Assigned task
Could you show each line of the records that contains the word "gathers"?

>>

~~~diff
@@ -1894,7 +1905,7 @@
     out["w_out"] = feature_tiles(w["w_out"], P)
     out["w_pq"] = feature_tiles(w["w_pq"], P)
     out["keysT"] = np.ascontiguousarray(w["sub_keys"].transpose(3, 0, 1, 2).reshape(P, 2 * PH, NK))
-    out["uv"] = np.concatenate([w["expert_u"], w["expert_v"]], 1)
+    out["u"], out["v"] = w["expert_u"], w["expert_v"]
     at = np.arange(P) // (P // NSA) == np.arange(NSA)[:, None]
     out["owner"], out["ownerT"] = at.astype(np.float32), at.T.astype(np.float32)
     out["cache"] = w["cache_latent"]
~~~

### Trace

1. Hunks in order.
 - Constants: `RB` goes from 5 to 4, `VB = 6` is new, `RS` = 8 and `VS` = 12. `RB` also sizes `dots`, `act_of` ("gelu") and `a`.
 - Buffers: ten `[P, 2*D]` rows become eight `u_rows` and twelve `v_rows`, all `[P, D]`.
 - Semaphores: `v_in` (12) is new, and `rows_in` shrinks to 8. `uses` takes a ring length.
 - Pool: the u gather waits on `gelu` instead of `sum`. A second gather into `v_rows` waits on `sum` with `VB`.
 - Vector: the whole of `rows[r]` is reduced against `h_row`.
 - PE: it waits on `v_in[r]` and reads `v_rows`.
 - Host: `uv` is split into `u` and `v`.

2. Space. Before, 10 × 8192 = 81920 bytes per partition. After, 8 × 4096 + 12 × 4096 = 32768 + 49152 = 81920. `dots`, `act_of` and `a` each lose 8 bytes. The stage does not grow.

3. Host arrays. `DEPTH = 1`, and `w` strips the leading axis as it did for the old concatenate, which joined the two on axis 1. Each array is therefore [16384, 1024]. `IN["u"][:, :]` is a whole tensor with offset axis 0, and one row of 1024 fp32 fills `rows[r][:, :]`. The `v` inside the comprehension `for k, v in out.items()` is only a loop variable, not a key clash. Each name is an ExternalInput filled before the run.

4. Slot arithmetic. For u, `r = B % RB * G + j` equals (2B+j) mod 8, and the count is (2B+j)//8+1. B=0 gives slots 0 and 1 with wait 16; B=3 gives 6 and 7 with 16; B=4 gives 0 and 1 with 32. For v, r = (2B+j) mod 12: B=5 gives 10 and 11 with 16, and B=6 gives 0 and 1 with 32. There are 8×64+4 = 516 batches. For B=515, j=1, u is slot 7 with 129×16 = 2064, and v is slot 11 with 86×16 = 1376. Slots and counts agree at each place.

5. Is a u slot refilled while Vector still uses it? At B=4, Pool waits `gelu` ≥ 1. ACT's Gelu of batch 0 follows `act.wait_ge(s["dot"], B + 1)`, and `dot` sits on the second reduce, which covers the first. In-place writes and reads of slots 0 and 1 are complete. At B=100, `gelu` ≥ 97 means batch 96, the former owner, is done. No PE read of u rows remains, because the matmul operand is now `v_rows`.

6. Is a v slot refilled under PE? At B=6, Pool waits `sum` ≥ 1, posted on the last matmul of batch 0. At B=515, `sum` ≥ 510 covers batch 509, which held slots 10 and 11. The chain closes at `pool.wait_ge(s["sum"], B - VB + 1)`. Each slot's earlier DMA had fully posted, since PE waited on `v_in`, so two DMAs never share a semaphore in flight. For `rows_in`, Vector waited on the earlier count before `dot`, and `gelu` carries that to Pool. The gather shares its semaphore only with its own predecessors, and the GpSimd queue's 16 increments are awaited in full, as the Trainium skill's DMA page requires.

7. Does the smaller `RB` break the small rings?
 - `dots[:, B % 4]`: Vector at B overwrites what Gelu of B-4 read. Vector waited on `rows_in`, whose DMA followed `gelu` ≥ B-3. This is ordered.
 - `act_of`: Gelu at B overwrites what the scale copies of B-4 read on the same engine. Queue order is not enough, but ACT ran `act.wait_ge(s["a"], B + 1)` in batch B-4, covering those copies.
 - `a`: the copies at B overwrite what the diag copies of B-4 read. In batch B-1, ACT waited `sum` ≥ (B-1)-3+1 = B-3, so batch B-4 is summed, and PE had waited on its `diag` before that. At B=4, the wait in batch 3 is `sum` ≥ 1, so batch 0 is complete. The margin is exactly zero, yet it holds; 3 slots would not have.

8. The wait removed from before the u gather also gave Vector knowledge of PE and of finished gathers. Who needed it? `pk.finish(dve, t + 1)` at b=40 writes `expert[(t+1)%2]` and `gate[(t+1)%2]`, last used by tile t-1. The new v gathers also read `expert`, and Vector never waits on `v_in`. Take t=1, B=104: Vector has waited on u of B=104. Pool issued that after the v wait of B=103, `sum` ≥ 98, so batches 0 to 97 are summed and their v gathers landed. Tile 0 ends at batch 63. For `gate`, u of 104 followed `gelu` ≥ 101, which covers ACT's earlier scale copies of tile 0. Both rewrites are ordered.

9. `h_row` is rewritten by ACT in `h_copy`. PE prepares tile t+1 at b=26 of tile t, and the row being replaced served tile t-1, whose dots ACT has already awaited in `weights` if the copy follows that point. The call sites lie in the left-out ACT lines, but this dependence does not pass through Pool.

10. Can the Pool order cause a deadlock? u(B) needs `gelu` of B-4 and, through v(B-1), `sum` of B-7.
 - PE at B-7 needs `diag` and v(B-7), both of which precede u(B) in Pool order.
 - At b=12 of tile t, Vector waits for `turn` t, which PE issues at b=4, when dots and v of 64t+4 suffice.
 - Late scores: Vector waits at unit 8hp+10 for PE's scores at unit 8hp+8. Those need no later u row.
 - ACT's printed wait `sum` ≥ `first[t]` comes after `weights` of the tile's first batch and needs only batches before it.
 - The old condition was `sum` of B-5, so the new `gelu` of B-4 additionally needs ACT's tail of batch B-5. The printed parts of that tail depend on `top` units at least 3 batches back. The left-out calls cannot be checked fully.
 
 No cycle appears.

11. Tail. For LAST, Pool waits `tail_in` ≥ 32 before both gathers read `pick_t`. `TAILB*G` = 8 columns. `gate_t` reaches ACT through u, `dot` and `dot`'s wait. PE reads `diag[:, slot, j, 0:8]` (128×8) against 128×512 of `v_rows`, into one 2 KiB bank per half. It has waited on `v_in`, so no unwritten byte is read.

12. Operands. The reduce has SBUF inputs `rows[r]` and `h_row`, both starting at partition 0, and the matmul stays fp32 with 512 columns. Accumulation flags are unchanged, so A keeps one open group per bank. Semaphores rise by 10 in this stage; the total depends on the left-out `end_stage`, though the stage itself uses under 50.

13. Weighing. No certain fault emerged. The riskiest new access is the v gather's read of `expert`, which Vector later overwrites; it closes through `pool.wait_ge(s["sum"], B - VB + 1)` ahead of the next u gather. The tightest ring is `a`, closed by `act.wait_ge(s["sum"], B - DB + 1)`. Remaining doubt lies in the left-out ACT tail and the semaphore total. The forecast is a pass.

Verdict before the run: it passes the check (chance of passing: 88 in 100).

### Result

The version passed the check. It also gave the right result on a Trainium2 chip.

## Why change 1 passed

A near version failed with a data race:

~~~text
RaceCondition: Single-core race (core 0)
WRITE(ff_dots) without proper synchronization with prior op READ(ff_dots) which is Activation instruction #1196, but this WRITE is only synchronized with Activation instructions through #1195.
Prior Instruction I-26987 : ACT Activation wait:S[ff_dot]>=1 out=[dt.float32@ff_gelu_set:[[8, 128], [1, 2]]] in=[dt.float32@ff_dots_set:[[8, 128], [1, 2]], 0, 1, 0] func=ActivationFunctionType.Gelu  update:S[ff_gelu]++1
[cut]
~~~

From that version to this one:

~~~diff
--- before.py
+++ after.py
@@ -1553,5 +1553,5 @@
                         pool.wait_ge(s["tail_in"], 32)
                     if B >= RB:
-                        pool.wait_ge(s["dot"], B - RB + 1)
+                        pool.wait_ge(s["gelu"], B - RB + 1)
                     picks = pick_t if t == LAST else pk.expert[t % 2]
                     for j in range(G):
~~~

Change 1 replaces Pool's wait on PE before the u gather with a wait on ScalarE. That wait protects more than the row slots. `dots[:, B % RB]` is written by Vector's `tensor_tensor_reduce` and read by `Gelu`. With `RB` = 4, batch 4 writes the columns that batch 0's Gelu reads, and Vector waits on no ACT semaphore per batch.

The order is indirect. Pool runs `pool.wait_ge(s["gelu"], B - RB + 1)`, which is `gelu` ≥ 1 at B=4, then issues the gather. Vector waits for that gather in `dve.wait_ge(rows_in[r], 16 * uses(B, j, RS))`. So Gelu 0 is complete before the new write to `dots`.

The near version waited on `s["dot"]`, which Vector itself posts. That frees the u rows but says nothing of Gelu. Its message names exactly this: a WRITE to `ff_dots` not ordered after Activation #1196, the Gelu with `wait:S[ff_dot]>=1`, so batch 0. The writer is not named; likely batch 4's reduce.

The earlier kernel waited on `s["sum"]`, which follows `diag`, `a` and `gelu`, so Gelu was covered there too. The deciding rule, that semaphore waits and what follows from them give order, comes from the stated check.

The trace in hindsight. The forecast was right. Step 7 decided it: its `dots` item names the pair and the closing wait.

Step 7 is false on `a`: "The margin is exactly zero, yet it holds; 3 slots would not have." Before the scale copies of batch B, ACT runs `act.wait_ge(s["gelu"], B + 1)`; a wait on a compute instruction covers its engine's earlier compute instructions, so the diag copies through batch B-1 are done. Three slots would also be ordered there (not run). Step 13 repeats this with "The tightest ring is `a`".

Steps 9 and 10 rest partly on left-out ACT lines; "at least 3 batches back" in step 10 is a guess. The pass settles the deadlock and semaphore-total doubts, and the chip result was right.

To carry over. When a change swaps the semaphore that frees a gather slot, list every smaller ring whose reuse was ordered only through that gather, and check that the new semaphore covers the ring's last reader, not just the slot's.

<<

Exercise answer
8. The wait removed from before the u gather also gave Vector knowledge of PE and of finished gathers. Who needed it? `pk.finish(dve, t + 1)` at b=40 writes `expert[(t+1)%2]` and `gate[(t+1)%2]`, last used by tile t-1. The new v gathers also read `expert`, and Vector never waits on `v_in`. Take t=1, B=104: Vector has waited on u of B=104. Pool issued that after the v wait of B=103, `sum` ≥ 98, so batches 0 to 97 are summed and their v gathers landed. Tile 0 ends at batch 63. For `gate`, u of 104 followed `gelu` ≥ 101, which covers ACT's earlier scale copies of tile 0. Both rewrites are ordered.
11. Tail. For LAST, Pool waits `tail_in` ≥ 32 before both gathers read `pick_t`. `TAILB*G` = 8 columns. `gate_t` reaches ACT through u, `dot` and `dot`'s wait. PE reads `diag[:, slot, j, 0:8]` (128×8) against 128×512 of `v_rows`, into one 2 KiB bank per half. It has waited on `v_in`, so no unwritten byte is read.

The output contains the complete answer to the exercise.